(ABOUT THIS EXERCISE): Once you find the line with "# ... lines 1175 to 1195 left out" in the entries below, return exactly every line from it through the line with "# ... lines 1273 to 1275 left out".

● ● ● ● ●

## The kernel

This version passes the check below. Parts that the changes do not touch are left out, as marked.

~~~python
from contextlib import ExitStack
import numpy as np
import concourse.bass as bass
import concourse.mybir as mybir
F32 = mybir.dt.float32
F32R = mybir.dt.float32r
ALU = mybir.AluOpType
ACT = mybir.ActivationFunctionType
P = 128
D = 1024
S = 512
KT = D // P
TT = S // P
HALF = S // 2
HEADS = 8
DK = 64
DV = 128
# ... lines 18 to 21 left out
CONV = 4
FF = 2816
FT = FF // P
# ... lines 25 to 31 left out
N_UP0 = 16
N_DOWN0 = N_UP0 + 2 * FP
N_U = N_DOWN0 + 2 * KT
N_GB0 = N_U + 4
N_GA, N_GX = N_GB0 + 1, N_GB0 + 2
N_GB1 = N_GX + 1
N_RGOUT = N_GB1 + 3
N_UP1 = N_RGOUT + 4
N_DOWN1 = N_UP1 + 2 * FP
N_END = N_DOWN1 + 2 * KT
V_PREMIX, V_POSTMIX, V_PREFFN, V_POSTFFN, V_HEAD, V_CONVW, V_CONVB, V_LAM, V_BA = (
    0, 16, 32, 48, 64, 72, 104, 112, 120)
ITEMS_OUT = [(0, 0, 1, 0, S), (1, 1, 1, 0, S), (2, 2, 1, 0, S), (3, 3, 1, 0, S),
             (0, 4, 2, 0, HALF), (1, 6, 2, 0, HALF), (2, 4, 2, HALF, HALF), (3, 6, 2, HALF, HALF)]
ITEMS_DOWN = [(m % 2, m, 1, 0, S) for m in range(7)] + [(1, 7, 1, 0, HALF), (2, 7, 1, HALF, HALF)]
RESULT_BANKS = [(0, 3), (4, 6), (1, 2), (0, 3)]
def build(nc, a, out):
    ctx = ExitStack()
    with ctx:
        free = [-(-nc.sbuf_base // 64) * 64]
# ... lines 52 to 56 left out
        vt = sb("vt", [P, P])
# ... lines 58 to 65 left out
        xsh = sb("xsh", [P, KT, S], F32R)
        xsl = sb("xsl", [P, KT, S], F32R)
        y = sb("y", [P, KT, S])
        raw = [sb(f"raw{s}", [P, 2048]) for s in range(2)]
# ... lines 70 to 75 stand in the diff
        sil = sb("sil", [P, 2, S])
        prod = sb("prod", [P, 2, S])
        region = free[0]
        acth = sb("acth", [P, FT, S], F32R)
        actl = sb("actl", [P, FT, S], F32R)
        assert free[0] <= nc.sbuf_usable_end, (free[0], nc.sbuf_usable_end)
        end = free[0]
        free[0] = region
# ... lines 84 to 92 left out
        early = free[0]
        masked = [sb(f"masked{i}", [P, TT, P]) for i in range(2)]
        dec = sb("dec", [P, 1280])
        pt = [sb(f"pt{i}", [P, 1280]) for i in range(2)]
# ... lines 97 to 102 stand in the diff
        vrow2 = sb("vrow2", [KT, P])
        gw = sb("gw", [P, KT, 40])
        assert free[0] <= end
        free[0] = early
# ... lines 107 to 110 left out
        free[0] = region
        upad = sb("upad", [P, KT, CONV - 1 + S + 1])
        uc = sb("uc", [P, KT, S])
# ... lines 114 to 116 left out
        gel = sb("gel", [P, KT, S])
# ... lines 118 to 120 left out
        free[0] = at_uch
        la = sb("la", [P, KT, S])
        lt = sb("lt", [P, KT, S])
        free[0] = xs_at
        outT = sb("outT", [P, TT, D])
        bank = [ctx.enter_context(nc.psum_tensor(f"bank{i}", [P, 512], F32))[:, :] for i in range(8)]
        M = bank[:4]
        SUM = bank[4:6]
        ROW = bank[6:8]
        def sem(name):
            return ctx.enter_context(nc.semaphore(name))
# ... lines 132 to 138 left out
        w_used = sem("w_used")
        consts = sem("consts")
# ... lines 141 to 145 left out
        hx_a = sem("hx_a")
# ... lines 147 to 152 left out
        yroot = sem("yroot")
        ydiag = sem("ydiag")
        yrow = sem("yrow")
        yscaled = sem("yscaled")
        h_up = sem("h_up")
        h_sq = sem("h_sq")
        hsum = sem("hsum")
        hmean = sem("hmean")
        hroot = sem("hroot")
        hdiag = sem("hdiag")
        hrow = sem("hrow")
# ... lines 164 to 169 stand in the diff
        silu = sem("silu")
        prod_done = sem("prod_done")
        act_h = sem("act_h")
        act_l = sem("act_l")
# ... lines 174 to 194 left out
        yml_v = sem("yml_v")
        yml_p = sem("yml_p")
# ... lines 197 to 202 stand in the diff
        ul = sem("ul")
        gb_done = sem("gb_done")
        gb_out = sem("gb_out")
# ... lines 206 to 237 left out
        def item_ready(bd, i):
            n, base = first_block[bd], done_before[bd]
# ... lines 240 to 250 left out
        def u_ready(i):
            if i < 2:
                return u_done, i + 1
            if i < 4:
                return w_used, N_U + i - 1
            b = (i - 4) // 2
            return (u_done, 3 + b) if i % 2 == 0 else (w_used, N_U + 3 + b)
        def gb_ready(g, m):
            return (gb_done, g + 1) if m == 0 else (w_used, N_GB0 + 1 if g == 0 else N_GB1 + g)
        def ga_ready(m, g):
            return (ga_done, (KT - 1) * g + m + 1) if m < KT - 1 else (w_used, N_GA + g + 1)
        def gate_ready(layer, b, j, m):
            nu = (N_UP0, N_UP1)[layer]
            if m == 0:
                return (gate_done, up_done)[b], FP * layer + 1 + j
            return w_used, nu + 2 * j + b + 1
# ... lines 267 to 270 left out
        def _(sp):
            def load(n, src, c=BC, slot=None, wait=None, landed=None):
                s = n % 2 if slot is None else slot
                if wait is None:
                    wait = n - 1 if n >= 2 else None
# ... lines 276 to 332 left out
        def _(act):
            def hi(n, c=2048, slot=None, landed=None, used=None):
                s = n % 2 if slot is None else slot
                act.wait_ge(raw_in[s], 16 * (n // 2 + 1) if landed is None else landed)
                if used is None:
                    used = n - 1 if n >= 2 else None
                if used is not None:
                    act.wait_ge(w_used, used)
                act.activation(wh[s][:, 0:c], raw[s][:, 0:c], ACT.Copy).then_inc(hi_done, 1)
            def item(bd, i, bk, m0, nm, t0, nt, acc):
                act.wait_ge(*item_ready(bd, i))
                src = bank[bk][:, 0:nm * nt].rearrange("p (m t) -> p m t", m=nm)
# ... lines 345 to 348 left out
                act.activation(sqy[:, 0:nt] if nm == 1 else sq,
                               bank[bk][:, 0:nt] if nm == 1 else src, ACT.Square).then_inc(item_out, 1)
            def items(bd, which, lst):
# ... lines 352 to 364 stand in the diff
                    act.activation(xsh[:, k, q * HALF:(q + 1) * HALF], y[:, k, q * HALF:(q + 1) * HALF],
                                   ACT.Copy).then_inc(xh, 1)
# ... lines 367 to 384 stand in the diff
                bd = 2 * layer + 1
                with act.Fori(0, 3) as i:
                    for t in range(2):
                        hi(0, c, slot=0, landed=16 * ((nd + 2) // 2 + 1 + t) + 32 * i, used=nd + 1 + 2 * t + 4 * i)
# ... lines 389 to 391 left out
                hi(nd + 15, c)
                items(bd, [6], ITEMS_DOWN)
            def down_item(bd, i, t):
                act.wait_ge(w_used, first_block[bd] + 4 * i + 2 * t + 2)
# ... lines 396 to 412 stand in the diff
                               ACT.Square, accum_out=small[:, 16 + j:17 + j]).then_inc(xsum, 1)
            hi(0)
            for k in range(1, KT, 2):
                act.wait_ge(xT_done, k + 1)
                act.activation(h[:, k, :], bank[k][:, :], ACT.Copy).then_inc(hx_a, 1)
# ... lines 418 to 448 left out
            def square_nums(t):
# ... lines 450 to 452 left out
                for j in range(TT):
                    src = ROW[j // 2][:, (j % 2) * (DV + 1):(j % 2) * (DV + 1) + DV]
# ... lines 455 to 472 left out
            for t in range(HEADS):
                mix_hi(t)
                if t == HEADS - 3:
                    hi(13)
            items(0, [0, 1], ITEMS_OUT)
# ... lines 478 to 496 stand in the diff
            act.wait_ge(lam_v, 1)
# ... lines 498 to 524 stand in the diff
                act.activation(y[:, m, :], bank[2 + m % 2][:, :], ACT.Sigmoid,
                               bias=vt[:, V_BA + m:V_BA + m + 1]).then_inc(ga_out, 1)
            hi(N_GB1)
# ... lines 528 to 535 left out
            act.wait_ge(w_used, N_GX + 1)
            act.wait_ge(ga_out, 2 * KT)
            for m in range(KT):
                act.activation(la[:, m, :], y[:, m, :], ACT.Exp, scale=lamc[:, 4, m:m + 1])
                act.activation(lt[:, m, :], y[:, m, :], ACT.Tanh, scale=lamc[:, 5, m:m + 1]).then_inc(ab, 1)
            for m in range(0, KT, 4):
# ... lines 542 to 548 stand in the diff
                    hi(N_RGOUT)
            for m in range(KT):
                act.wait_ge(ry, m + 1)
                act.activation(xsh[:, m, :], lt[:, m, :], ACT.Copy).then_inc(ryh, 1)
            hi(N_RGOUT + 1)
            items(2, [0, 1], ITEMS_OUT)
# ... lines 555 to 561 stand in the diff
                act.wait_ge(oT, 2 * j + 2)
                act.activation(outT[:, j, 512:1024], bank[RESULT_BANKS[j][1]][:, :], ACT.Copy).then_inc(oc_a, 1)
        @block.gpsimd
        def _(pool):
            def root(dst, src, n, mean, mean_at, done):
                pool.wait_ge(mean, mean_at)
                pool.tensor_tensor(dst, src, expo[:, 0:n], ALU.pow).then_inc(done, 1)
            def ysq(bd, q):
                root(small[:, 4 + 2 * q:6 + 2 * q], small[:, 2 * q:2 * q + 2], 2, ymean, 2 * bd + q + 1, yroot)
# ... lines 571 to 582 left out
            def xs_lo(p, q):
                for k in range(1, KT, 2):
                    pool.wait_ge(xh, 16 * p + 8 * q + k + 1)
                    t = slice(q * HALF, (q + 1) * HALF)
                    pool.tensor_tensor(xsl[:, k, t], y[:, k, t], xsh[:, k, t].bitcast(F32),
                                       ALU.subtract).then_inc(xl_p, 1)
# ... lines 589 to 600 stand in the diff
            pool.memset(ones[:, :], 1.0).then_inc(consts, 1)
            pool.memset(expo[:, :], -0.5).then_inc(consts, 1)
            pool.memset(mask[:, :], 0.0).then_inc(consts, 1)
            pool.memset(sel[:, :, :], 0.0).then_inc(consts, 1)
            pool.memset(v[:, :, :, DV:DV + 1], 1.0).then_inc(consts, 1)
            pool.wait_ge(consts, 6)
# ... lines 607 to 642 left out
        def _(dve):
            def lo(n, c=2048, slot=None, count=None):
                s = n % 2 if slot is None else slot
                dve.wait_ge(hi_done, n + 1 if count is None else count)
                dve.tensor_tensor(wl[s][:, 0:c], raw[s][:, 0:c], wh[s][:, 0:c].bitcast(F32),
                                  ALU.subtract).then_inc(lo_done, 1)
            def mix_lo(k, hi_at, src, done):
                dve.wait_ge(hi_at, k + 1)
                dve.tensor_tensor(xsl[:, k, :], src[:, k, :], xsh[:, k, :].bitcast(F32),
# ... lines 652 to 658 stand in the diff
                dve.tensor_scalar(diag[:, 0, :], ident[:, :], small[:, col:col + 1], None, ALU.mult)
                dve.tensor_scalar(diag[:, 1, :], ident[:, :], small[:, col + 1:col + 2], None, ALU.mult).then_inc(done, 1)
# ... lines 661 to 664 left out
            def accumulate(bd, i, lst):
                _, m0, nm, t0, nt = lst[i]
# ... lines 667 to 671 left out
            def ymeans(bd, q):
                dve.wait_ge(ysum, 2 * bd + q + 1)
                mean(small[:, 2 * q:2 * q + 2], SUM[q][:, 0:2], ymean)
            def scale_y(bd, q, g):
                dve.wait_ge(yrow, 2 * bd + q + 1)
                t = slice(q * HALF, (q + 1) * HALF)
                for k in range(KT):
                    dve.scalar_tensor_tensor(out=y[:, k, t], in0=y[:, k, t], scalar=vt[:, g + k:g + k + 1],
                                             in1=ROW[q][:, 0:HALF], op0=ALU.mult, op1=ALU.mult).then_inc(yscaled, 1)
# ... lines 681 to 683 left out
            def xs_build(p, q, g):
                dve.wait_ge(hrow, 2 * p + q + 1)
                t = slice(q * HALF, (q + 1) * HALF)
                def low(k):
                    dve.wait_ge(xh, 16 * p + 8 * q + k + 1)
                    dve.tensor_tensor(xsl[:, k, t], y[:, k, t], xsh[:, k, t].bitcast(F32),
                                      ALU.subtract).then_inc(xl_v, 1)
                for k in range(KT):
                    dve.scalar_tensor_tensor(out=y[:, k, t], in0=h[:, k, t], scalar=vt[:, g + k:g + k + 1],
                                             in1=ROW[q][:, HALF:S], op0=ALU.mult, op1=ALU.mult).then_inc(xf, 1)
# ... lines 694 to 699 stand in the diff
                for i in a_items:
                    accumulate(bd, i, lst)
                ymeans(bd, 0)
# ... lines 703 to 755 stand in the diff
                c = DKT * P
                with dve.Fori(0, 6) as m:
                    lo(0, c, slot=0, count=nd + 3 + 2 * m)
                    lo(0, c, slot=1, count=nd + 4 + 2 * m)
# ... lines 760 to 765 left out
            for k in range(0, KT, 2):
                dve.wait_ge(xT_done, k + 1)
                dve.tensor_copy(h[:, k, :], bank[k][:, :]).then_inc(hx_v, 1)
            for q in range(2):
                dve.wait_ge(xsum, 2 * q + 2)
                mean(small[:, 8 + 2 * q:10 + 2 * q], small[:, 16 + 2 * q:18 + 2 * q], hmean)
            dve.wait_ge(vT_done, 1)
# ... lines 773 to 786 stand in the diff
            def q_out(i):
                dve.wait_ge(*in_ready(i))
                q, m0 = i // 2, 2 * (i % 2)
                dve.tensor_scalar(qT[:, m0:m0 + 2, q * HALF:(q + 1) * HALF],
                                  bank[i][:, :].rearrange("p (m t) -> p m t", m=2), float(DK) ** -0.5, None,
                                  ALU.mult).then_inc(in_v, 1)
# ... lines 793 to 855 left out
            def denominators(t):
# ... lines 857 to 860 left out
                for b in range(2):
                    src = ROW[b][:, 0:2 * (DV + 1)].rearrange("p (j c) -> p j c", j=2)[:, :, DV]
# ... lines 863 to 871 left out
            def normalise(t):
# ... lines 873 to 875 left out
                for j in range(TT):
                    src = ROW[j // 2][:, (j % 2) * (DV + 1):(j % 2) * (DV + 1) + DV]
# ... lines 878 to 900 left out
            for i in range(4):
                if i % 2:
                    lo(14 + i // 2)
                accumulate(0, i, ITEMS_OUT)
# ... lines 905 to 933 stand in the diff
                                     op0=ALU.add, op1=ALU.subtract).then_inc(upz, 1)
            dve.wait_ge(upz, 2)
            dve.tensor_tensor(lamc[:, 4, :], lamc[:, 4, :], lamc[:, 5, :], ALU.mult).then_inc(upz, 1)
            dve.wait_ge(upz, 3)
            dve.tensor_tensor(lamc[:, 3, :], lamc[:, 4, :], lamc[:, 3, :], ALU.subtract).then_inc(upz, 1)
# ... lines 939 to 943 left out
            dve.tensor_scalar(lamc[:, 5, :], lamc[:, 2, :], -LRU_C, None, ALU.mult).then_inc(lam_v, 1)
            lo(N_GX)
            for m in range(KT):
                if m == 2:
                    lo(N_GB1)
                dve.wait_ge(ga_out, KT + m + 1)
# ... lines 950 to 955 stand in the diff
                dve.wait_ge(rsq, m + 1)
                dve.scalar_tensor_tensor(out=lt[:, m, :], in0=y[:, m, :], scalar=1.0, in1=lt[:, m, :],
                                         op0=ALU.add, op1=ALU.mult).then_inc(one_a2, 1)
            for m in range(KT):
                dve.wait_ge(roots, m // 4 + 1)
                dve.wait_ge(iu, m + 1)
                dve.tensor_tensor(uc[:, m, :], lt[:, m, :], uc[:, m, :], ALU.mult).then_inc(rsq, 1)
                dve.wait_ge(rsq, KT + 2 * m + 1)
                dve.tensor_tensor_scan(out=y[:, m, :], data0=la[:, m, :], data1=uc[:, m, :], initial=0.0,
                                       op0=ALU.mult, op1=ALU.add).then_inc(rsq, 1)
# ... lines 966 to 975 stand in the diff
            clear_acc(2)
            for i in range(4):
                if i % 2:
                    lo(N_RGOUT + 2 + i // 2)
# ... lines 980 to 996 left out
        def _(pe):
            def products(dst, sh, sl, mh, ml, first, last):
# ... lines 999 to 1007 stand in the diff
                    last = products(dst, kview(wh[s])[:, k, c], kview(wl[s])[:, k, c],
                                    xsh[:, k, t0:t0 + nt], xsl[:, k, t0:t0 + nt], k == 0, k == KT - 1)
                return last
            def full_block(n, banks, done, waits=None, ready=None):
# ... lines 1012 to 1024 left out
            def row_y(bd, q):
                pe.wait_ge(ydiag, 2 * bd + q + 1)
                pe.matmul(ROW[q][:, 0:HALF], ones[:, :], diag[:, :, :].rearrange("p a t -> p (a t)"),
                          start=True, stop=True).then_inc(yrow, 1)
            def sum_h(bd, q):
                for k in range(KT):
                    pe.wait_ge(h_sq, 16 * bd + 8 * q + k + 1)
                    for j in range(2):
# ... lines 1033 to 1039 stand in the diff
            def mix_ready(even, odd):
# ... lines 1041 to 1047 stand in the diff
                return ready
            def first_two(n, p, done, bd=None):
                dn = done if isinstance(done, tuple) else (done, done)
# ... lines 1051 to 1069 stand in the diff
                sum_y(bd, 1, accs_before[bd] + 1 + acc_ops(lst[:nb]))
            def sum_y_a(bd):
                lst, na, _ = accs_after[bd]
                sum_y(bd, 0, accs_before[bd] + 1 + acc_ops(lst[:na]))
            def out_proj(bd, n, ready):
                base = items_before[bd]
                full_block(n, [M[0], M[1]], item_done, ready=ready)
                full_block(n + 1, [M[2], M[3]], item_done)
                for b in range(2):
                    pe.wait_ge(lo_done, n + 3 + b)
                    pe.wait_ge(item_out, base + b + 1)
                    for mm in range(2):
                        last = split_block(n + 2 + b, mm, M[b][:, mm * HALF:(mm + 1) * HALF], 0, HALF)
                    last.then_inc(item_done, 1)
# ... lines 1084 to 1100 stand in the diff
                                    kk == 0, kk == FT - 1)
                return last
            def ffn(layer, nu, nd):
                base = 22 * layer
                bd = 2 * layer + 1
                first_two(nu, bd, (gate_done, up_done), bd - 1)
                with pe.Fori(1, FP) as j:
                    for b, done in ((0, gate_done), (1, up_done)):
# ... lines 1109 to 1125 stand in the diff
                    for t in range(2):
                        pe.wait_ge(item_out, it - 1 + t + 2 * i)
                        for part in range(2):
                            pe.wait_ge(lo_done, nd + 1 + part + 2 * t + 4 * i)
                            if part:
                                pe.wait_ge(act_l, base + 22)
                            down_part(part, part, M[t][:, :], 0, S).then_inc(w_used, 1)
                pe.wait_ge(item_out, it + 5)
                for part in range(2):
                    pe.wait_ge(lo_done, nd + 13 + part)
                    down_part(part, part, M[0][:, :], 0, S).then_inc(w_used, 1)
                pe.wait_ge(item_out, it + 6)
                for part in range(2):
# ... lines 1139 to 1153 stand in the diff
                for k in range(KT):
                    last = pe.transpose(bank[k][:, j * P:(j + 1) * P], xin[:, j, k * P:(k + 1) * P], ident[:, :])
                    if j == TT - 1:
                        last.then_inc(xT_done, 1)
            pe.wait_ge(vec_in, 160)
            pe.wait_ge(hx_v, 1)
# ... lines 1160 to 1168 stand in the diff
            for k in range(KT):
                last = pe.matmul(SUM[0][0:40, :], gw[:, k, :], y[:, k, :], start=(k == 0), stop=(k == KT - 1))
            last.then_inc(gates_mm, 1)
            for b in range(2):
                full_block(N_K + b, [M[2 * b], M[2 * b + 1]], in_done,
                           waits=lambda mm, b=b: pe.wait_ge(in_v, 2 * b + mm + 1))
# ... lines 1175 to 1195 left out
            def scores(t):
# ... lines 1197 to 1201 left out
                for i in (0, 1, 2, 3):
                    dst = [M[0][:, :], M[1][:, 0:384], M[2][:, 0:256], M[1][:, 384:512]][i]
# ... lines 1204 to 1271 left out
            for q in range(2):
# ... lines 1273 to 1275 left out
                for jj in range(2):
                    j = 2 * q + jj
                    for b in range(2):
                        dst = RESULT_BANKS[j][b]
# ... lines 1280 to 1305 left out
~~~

● ● ● ● ●

(SOLVED EXERCISE):
# ... lines 1175 to 1195 left out
            def scores(t):
# ... lines 1197 to 1201 left out
                for i in (0, 1, 2, 3):
                    dst = [M[0][:, :], M[1][:, 0:384], M[2][:, 0:256], M[1][:, 384:512]][i]
# ... lines 1204 to 1271 left out
            for q in range(2):
# ... lines 1273 to 1275 left out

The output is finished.